# The input
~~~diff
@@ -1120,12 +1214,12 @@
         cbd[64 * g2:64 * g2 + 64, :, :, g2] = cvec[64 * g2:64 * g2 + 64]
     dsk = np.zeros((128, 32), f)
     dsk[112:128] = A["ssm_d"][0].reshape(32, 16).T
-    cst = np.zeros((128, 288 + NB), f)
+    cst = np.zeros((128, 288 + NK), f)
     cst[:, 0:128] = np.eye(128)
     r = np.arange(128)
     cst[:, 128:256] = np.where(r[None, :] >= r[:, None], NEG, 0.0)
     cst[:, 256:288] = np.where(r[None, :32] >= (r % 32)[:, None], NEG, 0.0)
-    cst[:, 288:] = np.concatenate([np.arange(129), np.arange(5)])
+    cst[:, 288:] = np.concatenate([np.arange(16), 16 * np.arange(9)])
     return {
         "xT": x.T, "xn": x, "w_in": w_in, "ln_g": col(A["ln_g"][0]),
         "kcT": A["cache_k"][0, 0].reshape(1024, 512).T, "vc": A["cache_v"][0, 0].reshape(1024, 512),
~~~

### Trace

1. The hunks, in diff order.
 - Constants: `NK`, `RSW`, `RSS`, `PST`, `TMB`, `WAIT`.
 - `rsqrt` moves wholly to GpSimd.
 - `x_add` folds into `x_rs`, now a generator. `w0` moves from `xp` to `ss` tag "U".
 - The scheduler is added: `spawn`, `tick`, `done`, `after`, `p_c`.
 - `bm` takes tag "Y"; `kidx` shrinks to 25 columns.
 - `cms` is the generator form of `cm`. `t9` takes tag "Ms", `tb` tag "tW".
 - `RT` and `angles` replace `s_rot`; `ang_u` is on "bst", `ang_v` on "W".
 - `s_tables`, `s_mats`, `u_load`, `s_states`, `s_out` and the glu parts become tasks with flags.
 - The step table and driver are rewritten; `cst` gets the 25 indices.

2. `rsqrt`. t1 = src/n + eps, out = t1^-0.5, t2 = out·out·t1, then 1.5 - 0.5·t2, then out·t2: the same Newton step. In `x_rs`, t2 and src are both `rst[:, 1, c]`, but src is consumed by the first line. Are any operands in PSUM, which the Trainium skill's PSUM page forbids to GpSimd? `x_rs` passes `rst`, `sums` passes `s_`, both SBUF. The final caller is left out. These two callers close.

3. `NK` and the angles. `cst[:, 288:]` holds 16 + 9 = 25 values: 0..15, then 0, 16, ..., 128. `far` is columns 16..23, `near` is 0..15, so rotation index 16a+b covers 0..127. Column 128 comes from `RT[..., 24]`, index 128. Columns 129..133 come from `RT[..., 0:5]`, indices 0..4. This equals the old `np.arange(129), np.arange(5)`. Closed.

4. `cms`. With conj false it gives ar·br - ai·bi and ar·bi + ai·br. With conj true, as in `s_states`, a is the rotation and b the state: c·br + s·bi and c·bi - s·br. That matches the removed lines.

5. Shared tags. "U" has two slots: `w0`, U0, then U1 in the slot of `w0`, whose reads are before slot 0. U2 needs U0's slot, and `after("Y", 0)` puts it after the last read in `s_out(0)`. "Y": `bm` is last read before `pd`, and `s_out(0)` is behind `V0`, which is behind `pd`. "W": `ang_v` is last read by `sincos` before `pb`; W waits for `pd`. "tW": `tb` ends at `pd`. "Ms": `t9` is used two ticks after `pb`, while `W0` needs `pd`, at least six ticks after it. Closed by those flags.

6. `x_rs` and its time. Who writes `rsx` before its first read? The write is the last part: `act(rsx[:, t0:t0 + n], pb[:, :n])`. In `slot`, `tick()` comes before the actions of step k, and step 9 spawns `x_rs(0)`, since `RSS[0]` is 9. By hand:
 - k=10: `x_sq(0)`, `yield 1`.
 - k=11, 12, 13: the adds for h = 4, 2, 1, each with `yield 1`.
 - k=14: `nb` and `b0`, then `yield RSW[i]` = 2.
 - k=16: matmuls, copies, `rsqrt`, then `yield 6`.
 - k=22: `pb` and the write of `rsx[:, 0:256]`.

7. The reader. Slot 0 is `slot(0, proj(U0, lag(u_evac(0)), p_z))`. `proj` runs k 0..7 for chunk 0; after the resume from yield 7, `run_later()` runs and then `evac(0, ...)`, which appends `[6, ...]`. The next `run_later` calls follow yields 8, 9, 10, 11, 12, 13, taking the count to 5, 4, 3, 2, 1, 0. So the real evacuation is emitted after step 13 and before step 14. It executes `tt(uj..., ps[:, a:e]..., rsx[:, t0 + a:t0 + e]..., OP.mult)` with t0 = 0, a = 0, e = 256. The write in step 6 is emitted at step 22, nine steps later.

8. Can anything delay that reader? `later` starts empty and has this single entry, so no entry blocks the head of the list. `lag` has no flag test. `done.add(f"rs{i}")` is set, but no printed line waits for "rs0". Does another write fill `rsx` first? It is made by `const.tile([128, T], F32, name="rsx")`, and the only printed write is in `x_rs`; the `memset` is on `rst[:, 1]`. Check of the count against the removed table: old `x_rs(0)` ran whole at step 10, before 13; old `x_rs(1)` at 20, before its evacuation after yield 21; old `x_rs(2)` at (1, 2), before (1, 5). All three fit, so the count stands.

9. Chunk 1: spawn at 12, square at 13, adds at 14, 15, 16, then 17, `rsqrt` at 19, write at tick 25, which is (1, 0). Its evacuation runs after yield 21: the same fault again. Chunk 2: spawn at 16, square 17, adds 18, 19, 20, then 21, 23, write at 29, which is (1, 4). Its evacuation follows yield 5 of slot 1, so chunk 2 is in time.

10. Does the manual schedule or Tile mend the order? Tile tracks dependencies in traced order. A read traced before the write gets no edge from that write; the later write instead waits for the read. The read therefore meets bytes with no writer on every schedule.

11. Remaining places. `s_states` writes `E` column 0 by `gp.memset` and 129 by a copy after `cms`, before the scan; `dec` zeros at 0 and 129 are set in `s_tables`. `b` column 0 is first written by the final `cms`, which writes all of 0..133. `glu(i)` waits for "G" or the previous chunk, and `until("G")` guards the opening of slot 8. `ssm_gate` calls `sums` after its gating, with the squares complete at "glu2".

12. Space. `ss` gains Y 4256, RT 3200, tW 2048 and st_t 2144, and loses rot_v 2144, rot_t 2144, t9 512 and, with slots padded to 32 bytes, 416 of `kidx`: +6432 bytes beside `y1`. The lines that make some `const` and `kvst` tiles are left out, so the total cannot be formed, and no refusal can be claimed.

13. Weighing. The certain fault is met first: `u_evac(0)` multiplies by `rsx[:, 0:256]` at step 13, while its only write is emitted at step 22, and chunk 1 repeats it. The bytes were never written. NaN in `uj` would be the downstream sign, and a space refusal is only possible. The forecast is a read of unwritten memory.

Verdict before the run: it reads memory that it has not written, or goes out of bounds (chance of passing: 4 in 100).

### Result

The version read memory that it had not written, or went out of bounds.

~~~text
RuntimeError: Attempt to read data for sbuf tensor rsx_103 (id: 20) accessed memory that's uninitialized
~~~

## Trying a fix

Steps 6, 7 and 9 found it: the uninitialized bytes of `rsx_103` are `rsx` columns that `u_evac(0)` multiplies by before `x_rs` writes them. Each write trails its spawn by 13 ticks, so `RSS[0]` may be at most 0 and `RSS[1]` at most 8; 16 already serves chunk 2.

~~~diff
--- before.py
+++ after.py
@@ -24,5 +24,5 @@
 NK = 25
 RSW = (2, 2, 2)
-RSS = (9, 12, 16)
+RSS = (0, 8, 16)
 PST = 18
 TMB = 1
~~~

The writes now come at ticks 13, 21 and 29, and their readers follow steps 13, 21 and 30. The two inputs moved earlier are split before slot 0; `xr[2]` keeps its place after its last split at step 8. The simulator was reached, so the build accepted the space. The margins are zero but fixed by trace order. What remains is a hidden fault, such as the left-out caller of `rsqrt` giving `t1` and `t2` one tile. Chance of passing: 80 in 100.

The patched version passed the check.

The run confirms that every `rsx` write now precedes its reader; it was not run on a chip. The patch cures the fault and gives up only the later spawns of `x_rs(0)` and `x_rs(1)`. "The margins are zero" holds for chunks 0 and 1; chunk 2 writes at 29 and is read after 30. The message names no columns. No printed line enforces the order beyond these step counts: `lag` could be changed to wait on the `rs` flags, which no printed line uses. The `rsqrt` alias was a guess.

# Work order
Of all the entries above, retype exactly the lines from the line with "- The scheduler" to the line with "tasks with flags.", both included, and no others.

# Result of the task
 - The scheduler is added: `spawn`, `tick`, `done`, `after`, `p_c`.
 - `bm` takes tag "Y"; `kidx` shrinks to 25 columns.
 - `cms` is the generator form of `cm`. `t9` takes tag "Ms", `tb` tag "tW".
 - `RT` and `angles` replace `s_rot`; `ang_u` is on "bst", `ang_v` on "W".
 - `s_tables`, `s_mats`, `u_load`, `s_states`, `s_out` and the glu parts become tasks with flags.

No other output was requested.